[Recorded information]
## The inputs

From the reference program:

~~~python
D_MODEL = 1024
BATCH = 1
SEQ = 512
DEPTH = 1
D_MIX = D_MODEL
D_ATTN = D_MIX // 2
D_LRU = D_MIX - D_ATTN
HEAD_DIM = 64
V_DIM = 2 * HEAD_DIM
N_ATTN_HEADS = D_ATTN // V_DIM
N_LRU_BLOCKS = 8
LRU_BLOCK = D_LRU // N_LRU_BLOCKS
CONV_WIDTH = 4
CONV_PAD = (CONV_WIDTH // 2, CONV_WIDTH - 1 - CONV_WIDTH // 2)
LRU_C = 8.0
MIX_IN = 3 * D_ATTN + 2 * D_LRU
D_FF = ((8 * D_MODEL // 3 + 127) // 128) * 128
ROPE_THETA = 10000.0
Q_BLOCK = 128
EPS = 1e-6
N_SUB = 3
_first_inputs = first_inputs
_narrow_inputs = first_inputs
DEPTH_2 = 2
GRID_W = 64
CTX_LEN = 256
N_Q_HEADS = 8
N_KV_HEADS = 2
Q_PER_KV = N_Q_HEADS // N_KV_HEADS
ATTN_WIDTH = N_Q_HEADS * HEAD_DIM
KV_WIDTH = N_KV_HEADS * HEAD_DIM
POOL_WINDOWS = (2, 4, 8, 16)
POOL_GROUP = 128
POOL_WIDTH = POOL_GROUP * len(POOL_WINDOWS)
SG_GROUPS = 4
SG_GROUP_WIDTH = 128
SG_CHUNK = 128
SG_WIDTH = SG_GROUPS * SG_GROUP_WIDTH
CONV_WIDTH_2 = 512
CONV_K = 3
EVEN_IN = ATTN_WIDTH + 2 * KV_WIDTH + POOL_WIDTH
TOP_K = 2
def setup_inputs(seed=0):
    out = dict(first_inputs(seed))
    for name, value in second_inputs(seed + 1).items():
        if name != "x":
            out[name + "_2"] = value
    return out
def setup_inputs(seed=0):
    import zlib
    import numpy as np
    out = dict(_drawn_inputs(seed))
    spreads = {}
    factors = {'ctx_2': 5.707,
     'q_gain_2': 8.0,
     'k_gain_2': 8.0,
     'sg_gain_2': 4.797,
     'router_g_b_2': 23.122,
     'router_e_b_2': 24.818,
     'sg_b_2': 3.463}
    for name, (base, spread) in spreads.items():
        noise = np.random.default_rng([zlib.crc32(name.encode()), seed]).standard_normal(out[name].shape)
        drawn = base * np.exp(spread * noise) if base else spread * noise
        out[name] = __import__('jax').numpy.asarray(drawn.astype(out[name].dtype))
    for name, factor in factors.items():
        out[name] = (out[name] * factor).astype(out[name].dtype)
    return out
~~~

[Your objective]
Give every line of the material again, exactly as it reads.

[Reply to the task]
## The inputs

From the reference program:

~~~python
D_MODEL = 1024
BATCH = 1
SEQ = 512
DEPTH = 1
D_MIX = D_MODEL
D_ATTN = D_MIX // 2
D_LRU = D_MIX - D_ATTN
HEAD_DIM = 64
V_DIM = 2 * HEAD_DIM
N_ATTN_HEADS = D_ATTN // V_DIM
N_LRU_BLOCKS = 8
LRU_BLOCK = D_LRU // N_LRU_BLOCKS
CONV_WIDTH = 4
CONV_PAD = (CONV_WIDTH // 2, CONV_WIDTH - 1 - CONV_WIDTH // 2)
LRU_C = 8.0
MIX_IN = 3 * D_ATTN + 2 * D_LRU
D_FF = ((8 * D_MODEL // 3 + 127) // 128) * 128
ROPE_THETA = 10000.0
Q_BLOCK = 128
EPS = 1e-6
N_SUB = 3
_first_inputs = first_inputs
_narrow_inputs = first_inputs
DEPTH_2 = 2
GRID_W = 64
CTX_LEN = 256
N_Q_HEADS = 8
N_KV_HEADS = 2
Q_PER_KV = N_Q_HEADS // N_KV_HEADS
ATTN_WIDTH = N_Q_HEADS * HEAD_DIM
KV_WIDTH = N_KV_HEADS * HEAD_DIM
POOL_WINDOWS = (2, 4, 8, 16)
POOL_GROUP = 128
POOL_WIDTH = POOL_GROUP * len(POOL_WINDOWS)
SG_GROUPS = 4
SG_GROUP_WIDTH = 128
SG_CHUNK = 128
SG_WIDTH = SG_GROUPS * SG_GROUP_WIDTH
CONV_WIDTH_2 = 512
CONV_K = 3
EVEN_IN = ATTN_WIDTH + 2 * KV_WIDTH + POOL_WIDTH
TOP_K = 2
def setup_inputs(seed=0):
    out = dict(first_inputs(seed))
    for name, value in second_inputs(seed + 1).items():
        if name != "x":
            out[name + "_2"] = value
    return out
def setup_inputs(seed=0):
    import zlib
    import numpy as np
    out = dict(_drawn_inputs(seed))
    spreads = {}
    factors = {'ctx_2': 5.707,
     'q_gain_2': 8.0,
     'k_gain_2': 8.0,
     'sg_gain_2': 4.797,
     'router_g_b_2': 23.122,
     'router_e_b_2': 24.818,
     'sg_b_2': 3.463}
    for name, (base, spread) in spreads.items():
        noise = np.random.default_rng([zlib.crc32(name.encode()), seed]).standard_normal(out[name].shape)
        drawn = base * np.exp(spread * noise) if base else spread * noise
        out[name] = __import__('jax').numpy.asarray(drawn.astype(out[name].dtype))
    for name, factor in factors.items():
        out[name] = (out[name] * factor).astype(out[name].dtype)
    return out
~~~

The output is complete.